Data excerpts:
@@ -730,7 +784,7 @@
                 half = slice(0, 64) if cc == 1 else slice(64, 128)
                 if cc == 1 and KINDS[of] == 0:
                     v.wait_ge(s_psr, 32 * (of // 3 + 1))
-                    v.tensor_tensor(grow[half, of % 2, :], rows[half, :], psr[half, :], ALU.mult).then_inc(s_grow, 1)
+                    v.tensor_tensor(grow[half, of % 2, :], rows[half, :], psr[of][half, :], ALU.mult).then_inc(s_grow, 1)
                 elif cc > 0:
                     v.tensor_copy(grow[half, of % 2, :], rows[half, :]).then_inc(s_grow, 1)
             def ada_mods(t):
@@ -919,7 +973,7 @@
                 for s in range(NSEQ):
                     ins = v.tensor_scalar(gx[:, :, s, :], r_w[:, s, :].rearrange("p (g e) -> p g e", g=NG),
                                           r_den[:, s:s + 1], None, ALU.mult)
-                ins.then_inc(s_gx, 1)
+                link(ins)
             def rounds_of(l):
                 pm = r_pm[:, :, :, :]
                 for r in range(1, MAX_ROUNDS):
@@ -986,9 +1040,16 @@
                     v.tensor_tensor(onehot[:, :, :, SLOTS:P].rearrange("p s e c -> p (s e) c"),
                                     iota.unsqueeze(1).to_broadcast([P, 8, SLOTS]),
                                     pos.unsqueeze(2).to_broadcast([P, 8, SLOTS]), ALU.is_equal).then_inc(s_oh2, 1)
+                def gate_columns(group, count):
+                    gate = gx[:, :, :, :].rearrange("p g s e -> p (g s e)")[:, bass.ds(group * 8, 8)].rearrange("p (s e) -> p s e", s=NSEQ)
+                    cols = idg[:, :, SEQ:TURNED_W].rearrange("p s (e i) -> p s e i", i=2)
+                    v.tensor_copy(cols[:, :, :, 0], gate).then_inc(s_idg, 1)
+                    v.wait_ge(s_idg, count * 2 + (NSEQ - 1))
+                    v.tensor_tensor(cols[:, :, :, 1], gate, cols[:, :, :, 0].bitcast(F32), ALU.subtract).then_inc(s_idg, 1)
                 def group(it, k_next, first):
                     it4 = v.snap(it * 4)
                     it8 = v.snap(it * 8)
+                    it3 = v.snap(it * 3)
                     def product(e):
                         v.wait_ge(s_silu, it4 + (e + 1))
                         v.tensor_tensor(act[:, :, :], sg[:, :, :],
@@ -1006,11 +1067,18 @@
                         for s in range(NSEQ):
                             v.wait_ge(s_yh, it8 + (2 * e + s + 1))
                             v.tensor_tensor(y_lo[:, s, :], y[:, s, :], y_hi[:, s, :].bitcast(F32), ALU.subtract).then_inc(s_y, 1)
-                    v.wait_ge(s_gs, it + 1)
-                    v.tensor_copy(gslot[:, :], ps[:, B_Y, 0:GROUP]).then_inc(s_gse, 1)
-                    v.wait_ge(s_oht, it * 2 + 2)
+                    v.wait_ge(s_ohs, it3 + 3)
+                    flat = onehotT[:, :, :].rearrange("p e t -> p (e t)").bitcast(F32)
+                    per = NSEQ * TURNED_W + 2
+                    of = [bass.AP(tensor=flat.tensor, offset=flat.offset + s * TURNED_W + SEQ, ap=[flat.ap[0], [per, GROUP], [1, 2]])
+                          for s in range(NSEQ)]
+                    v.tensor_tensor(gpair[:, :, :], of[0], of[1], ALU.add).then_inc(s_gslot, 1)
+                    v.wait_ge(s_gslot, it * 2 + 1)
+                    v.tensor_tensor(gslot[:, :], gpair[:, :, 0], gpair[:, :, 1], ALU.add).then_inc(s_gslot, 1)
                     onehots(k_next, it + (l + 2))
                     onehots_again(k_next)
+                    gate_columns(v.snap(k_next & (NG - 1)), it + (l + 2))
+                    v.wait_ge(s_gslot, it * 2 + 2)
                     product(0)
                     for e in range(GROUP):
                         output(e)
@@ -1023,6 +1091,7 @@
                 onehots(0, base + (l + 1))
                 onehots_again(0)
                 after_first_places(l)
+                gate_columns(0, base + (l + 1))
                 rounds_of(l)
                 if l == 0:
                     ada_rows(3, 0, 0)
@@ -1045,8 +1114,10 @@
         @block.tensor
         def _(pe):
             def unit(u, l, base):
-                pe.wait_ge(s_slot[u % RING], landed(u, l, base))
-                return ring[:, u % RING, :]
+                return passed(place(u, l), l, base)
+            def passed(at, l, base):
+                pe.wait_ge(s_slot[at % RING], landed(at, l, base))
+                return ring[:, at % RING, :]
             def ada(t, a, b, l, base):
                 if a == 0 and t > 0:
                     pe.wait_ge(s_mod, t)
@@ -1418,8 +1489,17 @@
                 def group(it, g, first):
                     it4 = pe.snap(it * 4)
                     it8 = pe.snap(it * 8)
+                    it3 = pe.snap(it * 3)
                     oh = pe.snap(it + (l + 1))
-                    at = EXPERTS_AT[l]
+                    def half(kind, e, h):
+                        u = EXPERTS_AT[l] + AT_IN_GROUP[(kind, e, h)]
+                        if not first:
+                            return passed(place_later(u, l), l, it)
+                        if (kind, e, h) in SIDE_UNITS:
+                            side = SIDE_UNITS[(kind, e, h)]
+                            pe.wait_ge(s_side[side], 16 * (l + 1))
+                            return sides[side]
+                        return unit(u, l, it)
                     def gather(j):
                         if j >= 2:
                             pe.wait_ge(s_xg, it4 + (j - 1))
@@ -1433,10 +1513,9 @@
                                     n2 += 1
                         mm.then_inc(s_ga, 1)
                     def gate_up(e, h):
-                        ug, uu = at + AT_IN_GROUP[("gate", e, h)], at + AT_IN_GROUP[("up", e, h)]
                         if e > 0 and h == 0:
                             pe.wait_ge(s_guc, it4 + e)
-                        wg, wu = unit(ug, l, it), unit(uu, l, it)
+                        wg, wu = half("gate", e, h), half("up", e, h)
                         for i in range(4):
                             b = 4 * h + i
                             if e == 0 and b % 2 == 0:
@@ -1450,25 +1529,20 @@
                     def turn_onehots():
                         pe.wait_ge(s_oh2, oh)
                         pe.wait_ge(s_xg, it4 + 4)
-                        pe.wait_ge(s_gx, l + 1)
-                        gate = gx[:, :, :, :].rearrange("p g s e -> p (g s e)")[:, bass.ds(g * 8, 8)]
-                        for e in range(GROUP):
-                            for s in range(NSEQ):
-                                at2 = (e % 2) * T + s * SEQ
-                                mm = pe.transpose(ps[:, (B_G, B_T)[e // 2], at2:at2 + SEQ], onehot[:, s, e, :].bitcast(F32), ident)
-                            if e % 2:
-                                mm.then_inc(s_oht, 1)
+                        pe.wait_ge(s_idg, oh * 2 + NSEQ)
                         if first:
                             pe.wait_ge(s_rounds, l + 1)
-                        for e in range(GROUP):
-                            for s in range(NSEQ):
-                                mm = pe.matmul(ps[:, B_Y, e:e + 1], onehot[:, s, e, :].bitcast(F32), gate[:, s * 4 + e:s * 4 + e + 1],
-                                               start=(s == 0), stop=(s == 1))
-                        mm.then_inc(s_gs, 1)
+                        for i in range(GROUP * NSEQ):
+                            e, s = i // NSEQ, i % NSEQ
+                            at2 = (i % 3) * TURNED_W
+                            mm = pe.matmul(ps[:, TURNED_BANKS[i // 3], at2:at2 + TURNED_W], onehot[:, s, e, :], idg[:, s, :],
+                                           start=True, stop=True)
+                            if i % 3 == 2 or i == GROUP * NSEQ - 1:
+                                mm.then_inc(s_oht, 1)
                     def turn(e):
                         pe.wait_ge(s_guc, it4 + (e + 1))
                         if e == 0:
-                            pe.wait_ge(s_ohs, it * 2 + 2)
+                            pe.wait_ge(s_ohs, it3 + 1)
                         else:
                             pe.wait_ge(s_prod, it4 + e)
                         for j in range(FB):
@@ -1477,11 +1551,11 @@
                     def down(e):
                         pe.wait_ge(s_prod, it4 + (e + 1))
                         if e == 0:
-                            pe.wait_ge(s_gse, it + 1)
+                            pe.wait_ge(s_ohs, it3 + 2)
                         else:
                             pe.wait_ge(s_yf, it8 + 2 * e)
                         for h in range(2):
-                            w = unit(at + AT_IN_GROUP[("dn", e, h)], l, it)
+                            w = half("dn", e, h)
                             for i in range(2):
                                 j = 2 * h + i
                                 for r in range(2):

**TASK DETAILS:** Only lines that include "RING" are counted here. Give their number for the records above and add nothing.

**SOLUTION:** 4